In the listing that follows, how many lines contain "calls"? Give the number only.
------ Supplied material
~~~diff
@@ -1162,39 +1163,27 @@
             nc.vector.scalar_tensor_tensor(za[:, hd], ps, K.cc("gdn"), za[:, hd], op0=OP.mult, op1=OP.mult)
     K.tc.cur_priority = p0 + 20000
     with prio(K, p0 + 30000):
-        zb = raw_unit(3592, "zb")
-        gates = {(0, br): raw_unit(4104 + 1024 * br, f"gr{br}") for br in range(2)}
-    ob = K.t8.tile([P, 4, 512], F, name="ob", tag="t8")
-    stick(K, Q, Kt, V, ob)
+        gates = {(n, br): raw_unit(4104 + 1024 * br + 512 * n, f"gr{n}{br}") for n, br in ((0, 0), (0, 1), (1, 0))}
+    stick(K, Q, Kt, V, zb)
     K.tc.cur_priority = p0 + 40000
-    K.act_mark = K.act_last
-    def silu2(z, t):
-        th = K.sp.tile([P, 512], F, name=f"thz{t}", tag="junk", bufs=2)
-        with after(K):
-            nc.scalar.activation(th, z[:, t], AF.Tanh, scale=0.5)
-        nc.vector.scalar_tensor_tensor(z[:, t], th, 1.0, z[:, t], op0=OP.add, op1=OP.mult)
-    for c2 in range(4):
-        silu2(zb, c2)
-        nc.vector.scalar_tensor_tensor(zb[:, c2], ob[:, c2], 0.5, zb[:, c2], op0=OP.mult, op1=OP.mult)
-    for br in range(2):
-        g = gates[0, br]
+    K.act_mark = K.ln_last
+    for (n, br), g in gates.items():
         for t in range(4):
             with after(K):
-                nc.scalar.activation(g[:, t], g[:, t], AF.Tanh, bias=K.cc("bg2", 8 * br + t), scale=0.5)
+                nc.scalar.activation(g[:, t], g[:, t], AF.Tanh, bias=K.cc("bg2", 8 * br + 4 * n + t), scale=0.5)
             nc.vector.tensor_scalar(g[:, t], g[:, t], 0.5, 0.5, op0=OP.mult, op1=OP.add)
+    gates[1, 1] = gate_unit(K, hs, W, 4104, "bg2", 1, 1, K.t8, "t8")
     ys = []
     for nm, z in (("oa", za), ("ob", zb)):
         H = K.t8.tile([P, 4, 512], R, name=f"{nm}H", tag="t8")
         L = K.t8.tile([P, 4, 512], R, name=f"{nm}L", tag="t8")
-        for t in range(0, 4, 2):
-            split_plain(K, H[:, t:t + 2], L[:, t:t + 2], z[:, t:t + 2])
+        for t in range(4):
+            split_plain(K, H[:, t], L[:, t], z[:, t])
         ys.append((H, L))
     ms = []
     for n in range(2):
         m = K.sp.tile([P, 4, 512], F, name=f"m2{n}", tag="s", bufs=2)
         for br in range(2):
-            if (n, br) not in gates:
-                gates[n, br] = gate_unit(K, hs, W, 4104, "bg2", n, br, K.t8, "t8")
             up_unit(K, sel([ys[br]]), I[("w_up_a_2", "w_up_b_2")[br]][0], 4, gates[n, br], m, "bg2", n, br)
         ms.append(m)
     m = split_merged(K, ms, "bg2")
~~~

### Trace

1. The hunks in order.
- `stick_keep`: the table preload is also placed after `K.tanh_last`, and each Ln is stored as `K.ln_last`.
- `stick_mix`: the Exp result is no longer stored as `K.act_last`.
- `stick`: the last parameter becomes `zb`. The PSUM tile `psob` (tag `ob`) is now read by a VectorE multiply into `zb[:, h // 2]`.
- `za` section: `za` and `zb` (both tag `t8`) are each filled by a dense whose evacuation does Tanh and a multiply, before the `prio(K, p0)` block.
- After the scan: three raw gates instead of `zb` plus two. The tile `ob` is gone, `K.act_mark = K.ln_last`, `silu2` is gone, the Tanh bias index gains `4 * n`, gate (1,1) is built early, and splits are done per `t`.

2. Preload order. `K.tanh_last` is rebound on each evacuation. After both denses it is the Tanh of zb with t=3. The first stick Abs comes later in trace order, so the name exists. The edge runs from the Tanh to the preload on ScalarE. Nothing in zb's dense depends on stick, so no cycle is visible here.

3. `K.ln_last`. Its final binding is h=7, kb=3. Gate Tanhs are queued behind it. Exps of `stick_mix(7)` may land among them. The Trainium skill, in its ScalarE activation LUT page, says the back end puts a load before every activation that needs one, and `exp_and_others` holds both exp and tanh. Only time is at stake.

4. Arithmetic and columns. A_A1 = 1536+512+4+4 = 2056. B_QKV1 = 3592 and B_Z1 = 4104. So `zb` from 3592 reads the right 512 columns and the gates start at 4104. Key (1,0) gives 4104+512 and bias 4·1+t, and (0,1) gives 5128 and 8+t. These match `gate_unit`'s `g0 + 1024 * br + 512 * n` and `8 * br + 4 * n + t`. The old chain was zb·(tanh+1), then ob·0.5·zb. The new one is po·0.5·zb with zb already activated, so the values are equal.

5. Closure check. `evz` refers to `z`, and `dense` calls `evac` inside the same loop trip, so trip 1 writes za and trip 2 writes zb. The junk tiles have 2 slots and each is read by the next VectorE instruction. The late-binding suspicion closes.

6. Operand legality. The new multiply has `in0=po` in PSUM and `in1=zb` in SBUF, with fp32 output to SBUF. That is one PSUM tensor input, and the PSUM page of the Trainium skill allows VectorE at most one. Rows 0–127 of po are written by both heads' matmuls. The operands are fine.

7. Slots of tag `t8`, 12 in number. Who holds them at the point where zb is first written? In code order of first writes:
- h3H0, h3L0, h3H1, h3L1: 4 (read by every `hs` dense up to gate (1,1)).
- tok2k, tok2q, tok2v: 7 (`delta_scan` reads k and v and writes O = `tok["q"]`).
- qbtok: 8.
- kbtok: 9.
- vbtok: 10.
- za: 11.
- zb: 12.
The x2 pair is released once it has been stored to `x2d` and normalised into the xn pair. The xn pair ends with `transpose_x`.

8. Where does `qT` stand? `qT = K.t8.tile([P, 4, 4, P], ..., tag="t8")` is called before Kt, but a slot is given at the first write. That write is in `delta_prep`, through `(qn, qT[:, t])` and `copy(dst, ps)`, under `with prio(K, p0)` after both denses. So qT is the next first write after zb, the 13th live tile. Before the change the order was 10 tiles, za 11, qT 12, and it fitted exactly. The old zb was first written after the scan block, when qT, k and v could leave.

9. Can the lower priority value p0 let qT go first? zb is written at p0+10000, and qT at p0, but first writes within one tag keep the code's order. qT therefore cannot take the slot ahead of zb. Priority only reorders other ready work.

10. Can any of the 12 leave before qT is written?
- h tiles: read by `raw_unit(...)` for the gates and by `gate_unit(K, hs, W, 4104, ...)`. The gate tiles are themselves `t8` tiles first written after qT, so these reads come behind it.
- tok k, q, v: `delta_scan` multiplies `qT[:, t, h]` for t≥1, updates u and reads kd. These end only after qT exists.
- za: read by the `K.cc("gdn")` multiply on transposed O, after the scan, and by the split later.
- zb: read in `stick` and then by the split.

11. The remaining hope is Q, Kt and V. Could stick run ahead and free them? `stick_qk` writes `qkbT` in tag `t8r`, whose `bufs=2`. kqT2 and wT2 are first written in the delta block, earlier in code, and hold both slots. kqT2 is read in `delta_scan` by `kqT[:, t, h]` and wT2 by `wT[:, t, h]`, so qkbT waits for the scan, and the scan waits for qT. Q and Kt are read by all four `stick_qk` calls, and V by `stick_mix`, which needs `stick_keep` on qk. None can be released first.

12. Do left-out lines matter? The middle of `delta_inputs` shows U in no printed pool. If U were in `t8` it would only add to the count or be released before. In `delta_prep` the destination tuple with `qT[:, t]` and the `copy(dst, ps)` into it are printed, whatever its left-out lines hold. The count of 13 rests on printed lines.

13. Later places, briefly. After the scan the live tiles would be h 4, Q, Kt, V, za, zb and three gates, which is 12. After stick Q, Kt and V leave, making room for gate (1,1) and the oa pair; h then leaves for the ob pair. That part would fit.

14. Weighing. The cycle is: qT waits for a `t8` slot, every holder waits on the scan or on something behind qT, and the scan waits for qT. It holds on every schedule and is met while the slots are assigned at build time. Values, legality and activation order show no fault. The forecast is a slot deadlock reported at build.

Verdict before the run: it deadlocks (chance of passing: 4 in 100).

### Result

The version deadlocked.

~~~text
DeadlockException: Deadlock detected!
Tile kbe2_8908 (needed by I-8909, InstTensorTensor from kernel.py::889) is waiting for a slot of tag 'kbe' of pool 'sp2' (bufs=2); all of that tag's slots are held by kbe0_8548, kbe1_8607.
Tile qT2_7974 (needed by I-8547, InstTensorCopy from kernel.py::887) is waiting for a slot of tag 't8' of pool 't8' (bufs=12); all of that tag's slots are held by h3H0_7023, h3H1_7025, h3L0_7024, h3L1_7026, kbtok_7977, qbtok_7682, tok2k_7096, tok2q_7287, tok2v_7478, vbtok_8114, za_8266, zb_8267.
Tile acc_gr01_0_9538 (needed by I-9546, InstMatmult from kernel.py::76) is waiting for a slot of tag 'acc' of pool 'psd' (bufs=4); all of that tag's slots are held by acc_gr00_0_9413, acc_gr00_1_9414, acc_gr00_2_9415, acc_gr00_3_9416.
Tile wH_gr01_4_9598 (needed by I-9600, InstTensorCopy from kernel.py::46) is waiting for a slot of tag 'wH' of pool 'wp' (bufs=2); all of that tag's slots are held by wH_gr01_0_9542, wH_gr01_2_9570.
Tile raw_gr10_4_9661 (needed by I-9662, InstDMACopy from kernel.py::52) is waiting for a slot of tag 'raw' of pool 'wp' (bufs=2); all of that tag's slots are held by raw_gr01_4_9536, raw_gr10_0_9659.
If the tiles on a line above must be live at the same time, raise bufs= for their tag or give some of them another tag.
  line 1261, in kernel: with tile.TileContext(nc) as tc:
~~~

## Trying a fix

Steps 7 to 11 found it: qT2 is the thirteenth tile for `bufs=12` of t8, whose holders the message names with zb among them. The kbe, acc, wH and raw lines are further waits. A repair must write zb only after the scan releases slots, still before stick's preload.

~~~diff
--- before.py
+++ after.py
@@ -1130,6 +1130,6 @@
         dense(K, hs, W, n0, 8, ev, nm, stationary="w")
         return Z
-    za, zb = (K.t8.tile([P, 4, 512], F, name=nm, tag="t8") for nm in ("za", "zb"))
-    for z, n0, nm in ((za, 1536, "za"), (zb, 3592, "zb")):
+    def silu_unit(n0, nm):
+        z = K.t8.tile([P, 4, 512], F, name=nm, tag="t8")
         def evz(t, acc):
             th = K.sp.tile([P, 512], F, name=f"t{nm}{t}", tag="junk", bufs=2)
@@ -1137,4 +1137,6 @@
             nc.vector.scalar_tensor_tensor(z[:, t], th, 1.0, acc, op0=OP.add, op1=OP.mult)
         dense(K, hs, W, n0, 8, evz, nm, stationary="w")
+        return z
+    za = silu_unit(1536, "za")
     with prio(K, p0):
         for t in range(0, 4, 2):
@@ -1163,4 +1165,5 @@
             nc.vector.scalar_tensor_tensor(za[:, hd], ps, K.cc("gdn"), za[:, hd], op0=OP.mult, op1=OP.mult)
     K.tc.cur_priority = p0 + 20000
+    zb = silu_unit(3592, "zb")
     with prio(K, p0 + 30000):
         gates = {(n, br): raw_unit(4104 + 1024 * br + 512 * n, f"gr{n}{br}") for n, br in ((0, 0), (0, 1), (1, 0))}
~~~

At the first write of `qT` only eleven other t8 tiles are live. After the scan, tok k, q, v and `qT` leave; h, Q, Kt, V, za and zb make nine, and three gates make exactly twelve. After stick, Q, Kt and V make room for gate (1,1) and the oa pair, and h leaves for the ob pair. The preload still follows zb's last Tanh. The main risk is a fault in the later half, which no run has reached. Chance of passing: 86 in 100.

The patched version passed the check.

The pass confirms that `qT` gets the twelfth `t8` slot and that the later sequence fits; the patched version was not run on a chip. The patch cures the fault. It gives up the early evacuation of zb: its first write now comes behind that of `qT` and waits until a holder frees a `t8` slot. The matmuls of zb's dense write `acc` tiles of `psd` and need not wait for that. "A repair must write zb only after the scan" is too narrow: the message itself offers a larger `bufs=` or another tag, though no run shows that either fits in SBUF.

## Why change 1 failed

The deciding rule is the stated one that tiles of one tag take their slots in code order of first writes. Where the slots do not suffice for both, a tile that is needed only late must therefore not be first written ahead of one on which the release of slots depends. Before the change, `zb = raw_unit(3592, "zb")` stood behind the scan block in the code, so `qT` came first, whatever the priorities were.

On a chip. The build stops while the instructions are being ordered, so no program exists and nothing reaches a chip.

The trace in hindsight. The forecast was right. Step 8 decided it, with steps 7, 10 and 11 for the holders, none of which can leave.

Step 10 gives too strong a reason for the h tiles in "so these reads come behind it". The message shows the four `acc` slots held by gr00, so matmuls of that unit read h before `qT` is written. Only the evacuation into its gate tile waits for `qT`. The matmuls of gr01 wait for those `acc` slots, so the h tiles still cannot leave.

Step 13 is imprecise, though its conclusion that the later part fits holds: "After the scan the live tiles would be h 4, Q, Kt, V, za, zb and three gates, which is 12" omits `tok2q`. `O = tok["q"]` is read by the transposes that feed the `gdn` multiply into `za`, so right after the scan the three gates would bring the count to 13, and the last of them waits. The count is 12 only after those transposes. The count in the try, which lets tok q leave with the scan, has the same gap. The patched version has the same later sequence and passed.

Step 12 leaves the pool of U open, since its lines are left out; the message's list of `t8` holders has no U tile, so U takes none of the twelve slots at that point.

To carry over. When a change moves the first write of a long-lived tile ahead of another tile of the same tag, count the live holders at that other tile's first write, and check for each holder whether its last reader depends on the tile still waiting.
------------
(Written solution) 2